What is required:
Two lines in the listing below mark the span: one contains "The changed kernel" and one contains "Parts of the". Reproduce both of them and everything between, exactly.
:: Data for this task ::
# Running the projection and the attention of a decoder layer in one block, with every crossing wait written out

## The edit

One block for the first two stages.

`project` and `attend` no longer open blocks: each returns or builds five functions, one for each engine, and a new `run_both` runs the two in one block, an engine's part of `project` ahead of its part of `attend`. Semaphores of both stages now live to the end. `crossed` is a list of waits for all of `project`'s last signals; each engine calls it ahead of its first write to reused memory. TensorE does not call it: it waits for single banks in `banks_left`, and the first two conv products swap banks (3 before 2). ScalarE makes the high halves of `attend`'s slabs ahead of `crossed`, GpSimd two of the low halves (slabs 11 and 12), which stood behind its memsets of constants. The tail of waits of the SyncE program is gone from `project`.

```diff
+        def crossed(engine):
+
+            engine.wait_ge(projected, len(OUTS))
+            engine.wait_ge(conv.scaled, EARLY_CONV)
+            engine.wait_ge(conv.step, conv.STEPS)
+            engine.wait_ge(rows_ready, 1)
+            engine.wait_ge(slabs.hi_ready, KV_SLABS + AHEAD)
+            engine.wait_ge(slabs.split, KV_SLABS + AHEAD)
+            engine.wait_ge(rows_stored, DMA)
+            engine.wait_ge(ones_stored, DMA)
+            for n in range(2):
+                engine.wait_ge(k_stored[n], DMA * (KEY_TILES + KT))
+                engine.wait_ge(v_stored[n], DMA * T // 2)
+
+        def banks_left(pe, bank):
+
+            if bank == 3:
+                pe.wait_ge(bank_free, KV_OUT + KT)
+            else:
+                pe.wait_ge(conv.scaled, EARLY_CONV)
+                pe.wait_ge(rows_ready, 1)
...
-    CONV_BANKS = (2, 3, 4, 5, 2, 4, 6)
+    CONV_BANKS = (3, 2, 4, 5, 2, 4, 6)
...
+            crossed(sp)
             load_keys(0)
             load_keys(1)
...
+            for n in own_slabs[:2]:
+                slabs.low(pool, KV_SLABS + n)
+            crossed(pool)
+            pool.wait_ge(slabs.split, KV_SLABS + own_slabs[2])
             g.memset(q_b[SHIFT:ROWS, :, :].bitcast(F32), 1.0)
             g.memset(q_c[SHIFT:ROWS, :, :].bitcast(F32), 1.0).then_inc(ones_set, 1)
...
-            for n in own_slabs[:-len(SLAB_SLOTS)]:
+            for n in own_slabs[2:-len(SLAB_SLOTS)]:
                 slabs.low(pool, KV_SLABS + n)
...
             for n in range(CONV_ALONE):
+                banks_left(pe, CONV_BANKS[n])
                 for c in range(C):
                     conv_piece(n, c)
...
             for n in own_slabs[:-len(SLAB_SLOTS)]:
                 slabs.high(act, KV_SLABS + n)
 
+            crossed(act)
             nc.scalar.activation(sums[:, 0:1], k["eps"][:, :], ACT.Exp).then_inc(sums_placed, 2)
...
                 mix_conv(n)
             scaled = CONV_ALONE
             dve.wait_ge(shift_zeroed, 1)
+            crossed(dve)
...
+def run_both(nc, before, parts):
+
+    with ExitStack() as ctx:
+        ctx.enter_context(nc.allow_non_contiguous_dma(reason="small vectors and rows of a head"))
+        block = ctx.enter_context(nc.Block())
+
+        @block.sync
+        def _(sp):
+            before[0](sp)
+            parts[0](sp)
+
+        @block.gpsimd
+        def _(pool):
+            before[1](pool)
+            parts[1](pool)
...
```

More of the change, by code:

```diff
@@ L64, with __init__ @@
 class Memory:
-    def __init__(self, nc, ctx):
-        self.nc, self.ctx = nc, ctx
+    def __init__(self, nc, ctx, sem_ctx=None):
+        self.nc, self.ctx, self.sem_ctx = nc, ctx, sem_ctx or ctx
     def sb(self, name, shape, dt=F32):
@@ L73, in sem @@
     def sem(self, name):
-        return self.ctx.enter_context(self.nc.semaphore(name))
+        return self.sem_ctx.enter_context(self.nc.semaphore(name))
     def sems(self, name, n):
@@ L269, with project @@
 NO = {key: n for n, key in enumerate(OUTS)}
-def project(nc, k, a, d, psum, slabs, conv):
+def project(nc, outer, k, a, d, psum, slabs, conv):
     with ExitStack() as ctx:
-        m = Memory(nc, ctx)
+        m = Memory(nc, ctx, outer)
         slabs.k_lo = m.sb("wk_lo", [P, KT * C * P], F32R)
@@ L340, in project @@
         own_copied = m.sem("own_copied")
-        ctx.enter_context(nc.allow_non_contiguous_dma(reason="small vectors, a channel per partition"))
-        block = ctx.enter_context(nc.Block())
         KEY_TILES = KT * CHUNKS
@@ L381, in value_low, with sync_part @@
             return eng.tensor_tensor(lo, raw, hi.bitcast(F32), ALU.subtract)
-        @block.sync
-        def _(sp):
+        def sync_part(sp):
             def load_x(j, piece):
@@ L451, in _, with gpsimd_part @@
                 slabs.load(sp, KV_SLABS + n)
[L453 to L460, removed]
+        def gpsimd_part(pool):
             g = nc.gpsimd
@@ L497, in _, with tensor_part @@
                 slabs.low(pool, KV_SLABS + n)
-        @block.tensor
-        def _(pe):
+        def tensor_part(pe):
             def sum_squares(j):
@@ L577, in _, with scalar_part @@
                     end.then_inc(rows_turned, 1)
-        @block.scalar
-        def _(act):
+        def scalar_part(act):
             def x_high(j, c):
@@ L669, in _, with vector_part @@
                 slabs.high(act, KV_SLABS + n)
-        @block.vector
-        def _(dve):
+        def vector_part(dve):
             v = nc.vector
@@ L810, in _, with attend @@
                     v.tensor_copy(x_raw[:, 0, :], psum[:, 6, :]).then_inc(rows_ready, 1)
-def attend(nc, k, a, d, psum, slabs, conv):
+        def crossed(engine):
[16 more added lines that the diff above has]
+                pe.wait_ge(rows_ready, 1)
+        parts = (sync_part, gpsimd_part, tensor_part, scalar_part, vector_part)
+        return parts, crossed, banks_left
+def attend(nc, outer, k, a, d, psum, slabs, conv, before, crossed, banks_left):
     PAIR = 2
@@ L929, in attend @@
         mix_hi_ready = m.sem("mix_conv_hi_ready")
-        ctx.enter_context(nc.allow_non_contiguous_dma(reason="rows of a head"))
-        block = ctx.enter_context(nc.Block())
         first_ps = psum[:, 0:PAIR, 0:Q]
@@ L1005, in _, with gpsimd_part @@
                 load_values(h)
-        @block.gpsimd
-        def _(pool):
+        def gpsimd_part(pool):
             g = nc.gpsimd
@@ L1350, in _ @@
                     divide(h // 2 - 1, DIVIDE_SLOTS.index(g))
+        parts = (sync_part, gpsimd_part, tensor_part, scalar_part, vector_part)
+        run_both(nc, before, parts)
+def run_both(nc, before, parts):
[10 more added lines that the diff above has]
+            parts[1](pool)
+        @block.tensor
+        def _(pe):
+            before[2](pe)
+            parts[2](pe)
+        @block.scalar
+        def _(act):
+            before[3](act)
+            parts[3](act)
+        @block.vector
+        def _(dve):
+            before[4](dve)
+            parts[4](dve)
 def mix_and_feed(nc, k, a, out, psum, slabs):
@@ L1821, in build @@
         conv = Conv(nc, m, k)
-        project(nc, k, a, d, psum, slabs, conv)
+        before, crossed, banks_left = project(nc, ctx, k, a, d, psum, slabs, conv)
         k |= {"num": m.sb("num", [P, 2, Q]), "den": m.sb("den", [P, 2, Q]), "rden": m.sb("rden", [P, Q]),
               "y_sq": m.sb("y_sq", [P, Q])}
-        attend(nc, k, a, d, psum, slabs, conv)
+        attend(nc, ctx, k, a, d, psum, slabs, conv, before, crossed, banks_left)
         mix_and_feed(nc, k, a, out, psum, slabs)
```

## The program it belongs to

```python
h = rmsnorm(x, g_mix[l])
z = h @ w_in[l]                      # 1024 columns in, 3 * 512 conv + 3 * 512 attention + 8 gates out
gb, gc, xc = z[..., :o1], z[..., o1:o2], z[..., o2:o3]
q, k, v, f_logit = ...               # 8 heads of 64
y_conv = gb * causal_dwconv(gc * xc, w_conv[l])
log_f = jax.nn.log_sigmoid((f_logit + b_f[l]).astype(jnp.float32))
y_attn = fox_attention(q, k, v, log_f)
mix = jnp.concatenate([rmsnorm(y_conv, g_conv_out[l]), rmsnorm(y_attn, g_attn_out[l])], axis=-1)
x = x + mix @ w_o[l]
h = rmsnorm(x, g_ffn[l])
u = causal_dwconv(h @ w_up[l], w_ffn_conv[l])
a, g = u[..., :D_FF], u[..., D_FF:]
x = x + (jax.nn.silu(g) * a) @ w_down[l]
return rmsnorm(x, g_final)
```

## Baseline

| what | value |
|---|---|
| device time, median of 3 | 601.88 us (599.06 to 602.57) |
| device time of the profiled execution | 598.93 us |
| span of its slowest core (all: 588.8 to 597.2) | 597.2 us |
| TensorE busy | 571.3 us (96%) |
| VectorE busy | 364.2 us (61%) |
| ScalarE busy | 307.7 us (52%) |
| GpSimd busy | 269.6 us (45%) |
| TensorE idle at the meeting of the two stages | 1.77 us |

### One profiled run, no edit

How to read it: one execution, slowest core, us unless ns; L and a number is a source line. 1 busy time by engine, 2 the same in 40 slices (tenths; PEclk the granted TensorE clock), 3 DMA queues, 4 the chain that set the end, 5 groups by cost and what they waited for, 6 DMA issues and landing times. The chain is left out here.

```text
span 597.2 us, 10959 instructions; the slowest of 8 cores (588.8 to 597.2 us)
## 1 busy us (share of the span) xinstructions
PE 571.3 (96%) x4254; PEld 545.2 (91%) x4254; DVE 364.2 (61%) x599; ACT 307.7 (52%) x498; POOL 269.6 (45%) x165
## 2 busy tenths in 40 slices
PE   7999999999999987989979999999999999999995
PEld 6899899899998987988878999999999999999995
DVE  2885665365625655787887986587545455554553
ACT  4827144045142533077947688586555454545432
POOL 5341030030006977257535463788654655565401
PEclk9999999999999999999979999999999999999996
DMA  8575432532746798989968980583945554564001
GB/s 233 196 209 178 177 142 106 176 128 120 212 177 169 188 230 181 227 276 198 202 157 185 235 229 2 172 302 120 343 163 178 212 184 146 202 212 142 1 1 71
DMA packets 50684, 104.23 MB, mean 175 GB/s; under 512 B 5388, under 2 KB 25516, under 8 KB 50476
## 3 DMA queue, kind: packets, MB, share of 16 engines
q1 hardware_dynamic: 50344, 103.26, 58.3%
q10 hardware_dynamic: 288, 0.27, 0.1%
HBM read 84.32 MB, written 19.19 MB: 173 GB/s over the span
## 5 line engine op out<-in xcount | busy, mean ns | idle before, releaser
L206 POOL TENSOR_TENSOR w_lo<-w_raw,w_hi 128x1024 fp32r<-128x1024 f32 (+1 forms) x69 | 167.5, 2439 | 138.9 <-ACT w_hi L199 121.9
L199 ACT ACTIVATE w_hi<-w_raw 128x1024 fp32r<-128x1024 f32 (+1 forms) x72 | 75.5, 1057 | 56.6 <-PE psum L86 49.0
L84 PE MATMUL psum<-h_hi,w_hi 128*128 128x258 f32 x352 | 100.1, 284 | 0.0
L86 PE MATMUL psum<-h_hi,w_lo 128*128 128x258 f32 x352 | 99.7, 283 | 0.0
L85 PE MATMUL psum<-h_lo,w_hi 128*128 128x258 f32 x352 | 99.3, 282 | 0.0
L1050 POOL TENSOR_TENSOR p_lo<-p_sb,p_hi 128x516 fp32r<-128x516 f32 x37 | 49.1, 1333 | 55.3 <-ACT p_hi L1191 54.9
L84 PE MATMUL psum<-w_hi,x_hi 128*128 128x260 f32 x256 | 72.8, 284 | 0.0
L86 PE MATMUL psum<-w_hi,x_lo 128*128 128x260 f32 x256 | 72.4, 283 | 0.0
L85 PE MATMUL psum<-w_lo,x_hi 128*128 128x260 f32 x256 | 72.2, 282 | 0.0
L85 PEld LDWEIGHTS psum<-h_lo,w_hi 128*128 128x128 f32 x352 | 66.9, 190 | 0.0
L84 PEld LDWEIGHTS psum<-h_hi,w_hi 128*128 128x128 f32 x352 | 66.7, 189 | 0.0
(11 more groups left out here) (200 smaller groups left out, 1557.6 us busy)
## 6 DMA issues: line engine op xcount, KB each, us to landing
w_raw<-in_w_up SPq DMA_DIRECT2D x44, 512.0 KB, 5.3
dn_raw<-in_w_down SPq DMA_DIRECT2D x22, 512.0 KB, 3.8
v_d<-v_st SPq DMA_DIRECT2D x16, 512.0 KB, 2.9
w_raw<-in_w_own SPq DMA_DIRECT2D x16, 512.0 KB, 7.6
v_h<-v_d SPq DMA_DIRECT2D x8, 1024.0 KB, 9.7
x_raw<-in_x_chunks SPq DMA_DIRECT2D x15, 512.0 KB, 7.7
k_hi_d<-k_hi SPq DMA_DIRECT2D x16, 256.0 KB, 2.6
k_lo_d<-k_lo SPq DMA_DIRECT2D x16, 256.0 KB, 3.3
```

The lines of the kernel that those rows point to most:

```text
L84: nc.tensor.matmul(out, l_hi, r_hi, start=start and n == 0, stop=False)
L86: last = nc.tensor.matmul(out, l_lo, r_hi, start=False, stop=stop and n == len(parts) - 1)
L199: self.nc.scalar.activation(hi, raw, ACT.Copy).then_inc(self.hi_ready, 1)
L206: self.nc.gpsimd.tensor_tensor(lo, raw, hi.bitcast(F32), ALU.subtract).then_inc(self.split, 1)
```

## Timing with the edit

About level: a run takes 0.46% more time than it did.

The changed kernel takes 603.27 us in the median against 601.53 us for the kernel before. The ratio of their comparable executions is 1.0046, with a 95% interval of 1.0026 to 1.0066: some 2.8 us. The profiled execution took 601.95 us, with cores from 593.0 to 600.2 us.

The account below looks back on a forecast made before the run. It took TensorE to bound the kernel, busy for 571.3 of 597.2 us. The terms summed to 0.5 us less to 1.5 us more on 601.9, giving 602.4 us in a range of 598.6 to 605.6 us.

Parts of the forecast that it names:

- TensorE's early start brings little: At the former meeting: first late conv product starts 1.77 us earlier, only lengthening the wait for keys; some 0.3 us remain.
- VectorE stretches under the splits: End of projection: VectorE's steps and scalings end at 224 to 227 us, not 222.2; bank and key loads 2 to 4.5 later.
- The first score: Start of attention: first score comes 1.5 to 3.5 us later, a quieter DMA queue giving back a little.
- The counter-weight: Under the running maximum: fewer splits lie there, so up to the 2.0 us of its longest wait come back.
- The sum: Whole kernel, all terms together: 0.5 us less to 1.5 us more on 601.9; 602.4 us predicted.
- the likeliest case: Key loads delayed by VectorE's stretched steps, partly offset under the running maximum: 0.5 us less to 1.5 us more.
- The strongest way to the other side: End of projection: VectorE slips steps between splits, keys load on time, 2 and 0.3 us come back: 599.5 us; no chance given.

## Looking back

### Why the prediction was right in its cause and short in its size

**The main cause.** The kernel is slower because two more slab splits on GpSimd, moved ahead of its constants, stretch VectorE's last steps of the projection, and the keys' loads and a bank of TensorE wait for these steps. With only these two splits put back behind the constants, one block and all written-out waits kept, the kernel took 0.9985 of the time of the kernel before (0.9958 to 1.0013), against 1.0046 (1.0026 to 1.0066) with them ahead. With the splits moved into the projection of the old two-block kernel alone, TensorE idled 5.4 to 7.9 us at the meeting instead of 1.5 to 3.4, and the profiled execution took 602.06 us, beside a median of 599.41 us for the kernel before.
:::
Expected answer:
The changed kernel takes 603.27 us in the median against 601.53 us for the kernel before. The ratio of their comparable executions is 1.0046, with a 95% interval of 1.0026 to 1.0066: some 2.8 us. The profiled execution took 601.95 us, with cores from 593.0 to 600.2 us.

The account below looks back on a forecast made before the run. It took TensorE to bound the kernel, busy for 571.3 of 597.2 us. The terms summed to 0.5 us less to 1.5 us more on 601.9, giving 602.4 us in a range of 598.6 to 605.6 us.

Parts of the forecast that it names:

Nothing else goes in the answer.